=== Task requirements ===
The answer should consist of each line below that contains the word "centered".

***** Entries provided *****

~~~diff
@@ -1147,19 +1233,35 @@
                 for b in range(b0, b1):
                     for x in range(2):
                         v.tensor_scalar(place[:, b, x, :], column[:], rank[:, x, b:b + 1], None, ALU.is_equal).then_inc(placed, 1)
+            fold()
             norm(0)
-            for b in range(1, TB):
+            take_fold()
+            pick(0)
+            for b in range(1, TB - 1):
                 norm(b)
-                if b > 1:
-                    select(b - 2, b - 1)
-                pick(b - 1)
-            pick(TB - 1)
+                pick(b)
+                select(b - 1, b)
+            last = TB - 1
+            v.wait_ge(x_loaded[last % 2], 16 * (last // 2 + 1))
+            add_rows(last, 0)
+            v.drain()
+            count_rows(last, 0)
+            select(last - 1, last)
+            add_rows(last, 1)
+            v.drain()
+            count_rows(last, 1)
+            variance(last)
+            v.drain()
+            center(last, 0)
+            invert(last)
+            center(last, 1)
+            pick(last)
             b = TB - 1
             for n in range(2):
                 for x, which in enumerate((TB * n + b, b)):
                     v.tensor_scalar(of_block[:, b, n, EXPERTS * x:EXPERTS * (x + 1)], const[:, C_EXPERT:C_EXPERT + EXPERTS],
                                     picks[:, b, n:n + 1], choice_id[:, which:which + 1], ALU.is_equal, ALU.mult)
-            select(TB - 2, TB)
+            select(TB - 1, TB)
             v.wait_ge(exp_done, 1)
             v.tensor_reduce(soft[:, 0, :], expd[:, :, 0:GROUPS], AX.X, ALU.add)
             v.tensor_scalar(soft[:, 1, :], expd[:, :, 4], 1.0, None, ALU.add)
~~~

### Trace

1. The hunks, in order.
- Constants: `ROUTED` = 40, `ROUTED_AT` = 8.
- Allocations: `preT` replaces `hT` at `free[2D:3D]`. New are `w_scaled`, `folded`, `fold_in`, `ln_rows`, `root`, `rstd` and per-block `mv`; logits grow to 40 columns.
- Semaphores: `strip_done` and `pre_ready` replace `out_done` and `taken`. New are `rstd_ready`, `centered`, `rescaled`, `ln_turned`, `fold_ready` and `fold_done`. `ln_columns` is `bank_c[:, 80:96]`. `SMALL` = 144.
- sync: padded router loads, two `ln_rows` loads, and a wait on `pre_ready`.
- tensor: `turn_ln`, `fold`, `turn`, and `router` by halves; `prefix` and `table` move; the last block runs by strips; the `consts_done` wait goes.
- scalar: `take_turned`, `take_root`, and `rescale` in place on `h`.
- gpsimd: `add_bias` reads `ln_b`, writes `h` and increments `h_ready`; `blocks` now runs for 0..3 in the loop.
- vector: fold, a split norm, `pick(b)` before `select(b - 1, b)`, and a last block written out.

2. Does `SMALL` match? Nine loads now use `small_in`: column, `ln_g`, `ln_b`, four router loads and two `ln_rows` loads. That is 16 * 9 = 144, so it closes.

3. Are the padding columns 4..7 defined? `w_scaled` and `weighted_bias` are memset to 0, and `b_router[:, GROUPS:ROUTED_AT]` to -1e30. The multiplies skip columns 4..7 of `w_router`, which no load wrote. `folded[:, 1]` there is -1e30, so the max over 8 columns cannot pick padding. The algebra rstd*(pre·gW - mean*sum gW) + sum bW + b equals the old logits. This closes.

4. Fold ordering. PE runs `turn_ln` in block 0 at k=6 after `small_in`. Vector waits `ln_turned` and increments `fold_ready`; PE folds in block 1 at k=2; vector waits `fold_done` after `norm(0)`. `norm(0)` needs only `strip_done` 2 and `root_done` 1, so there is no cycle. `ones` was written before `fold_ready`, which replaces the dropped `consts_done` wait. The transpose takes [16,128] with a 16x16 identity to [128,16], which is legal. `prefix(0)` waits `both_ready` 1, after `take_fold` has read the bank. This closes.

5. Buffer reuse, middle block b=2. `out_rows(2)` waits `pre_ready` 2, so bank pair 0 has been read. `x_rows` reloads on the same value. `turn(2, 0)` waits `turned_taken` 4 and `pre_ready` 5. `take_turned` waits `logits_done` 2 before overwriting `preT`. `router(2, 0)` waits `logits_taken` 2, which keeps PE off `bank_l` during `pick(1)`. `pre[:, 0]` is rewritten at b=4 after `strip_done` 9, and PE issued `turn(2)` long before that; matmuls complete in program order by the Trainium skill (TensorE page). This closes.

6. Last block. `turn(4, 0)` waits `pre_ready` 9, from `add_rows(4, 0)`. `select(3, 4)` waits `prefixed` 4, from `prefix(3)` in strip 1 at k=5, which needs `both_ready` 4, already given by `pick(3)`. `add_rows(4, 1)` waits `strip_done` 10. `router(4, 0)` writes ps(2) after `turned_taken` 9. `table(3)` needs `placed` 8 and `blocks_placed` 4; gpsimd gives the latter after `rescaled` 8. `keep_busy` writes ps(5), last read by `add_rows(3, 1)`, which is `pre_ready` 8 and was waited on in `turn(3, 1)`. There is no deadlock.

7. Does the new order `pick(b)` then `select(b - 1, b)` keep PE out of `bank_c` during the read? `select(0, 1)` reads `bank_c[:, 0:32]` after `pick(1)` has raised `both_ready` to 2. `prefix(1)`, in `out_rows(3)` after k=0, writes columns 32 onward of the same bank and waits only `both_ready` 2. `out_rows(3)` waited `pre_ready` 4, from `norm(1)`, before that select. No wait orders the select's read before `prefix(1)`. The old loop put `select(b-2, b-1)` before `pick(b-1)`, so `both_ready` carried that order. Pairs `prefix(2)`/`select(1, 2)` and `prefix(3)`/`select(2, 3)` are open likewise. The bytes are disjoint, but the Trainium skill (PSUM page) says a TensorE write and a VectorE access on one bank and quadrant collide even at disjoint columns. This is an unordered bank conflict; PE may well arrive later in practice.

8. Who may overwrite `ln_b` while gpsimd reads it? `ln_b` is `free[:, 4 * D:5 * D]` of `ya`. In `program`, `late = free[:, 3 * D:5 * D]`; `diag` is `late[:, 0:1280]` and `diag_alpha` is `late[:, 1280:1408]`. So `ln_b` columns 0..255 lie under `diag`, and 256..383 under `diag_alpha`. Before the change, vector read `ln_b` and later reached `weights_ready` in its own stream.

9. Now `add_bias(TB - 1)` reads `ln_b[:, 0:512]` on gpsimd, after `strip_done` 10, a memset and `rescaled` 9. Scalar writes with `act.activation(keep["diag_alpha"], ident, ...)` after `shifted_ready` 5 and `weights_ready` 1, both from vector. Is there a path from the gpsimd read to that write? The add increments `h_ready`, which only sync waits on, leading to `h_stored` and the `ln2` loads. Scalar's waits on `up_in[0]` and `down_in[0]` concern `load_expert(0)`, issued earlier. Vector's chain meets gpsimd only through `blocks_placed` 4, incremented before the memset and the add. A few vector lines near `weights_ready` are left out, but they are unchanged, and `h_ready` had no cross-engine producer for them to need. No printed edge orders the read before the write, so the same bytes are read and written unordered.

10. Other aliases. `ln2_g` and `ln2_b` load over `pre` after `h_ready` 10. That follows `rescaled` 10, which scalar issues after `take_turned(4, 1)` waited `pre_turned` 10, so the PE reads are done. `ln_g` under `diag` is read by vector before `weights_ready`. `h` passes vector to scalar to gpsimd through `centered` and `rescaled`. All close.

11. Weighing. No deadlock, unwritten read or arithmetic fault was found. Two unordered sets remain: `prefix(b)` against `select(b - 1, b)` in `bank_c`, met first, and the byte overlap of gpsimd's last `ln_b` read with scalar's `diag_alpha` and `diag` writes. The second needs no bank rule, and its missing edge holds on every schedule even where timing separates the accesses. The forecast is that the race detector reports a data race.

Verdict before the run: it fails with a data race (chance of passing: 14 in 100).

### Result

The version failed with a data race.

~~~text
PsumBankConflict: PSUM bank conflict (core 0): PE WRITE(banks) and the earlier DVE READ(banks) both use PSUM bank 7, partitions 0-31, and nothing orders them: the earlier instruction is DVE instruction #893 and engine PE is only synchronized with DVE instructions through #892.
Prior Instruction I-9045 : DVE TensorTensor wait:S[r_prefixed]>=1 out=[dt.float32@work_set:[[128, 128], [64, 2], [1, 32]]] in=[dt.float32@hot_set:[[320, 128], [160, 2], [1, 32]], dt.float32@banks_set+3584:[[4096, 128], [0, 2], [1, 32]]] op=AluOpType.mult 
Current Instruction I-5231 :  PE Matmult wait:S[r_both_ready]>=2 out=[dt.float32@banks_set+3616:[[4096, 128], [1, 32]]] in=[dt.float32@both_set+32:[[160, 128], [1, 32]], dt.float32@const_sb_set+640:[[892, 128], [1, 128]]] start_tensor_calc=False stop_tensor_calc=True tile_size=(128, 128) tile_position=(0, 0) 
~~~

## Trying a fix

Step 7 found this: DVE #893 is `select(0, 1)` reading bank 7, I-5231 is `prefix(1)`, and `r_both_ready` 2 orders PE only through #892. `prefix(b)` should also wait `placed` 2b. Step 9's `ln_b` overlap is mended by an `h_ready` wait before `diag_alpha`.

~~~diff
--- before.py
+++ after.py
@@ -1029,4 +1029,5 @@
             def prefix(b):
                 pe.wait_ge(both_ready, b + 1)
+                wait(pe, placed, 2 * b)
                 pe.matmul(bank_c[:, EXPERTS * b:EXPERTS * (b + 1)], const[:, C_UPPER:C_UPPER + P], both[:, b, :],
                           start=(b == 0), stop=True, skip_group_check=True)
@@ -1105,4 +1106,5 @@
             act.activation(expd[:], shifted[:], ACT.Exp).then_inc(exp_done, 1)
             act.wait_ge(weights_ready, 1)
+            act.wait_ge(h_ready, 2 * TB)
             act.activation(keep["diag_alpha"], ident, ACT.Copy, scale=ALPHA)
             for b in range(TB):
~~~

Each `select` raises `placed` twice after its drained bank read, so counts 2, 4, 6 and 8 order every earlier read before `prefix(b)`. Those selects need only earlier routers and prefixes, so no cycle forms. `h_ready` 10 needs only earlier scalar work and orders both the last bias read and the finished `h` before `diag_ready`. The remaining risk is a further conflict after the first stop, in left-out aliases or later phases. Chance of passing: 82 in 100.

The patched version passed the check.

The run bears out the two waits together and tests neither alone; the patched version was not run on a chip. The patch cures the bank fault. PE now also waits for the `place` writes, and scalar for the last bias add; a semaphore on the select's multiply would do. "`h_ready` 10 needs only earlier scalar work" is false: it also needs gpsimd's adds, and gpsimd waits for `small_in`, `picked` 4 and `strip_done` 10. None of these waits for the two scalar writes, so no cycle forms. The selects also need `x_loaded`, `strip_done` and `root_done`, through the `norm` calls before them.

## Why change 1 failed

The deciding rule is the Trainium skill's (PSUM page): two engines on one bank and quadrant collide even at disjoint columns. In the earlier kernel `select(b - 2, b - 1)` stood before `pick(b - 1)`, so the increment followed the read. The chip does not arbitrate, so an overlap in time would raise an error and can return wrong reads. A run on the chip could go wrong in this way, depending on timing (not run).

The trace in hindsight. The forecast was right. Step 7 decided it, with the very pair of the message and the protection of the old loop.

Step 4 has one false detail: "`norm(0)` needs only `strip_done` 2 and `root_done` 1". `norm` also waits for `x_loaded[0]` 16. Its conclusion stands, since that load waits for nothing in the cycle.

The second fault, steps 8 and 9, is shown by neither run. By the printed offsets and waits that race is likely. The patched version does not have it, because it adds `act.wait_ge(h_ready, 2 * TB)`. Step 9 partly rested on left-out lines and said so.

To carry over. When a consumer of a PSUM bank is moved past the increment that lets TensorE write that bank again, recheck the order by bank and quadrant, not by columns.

*****

=== Output of the exercise ===
- Semaphores: `strip_done` and `pre_ready` replace `out_done` and `taken`. New are `rstd_ready`, `centered`, `rescaled`, `ln_turned`, `fold_ready` and `fold_done`. `ln_columns` is `bank_c[:, 80:96]`. `SMALL` = 144.
10. Other aliases. `ln2_g` and `ln2_b` load over `pre` after `h_ready` 10. That follows `rescaled` 10, which scalar issues after `take_turned(4, 1)` waited `pre_turned` 10, so the PE reads are done. `ln_g` under `diag` is read by vector before `weights_ready`. `h` passes vector to scalar to gpsimd through `centered` and `rescaled`. All close.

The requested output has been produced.